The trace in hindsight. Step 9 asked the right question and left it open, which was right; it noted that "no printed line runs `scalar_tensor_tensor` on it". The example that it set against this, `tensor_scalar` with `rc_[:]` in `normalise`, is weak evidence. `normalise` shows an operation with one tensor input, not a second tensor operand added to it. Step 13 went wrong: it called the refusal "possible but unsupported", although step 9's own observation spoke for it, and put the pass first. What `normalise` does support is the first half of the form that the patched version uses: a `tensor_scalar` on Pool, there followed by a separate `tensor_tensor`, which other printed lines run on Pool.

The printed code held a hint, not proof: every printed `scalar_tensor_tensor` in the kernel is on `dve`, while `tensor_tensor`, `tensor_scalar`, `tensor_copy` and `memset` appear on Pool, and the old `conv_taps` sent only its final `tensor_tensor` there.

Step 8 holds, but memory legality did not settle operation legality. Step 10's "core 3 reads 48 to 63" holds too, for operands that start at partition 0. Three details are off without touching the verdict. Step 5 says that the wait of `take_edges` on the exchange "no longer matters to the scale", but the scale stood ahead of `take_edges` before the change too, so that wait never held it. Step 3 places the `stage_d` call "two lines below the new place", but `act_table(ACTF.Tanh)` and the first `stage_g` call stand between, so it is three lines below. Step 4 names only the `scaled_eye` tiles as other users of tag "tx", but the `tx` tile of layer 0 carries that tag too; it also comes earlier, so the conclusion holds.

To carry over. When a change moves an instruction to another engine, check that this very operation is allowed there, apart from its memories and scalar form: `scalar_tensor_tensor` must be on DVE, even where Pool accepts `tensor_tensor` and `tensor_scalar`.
◆ ◆ ◆ ◆ ◆
### WHAT YOU HAVE TO DO:
Could you write out the material above exactly as it appears?

### RESPONSE BELOW:
The trace in hindsight. Step 9 asked the right question and left it open, which was right; it noted that "no printed line runs `scalar_tensor_tensor` on it". The example that it set against this, `tensor_scalar` with `rc_[:]` in `normalise`, is weak evidence. `normalise` shows an operation with one tensor input, not a second tensor operand added to it. Step 13 went wrong: it called the refusal "possible but unsupported", although step 9's own observation spoke for it, and put the pass first. What `normalise` does support is the first half of the form that the patched version uses: a `tensor_scalar` on Pool, there followed by a separate `tensor_tensor`, which other printed lines run on Pool.

The printed code held a hint, not proof: every printed `scalar_tensor_tensor` in the kernel is on `dve`, while `tensor_tensor`, `tensor_scalar`, `tensor_copy` and `memset` appear on Pool, and the old `conv_taps` sent only its final `tensor_tensor` there.

Step 8 holds, but memory legality did not settle operation legality. Step 10's "core 3 reads 48 to 63" holds too, for operands that start at partition 0. Three details are off without touching the verdict. Step 5 says that the wait of `take_edges` on the exchange "no longer matters to the scale", but the scale stood ahead of `take_edges` before the change too, so that wait never held it. Step 3 places the `stage_d` call "two lines below the new place", but `act_table(ACTF.Tanh)` and the first `stage_g` call stand between, so it is three lines below. Step 4 names only the `scaled_eye` tiles as other users of tag "tx", but the `tx` tile of layer 0 carries that tag too; it also comes earlier, so the conclusion holds.

To carry over. When a change moves an instruction to another engine, check that this very operation is allowed there, apart from its memories and scalar form: `scalar_tensor_tensor` must be on DVE, even where Pool accepts `tensor_tensor` and `tensor_scalar`.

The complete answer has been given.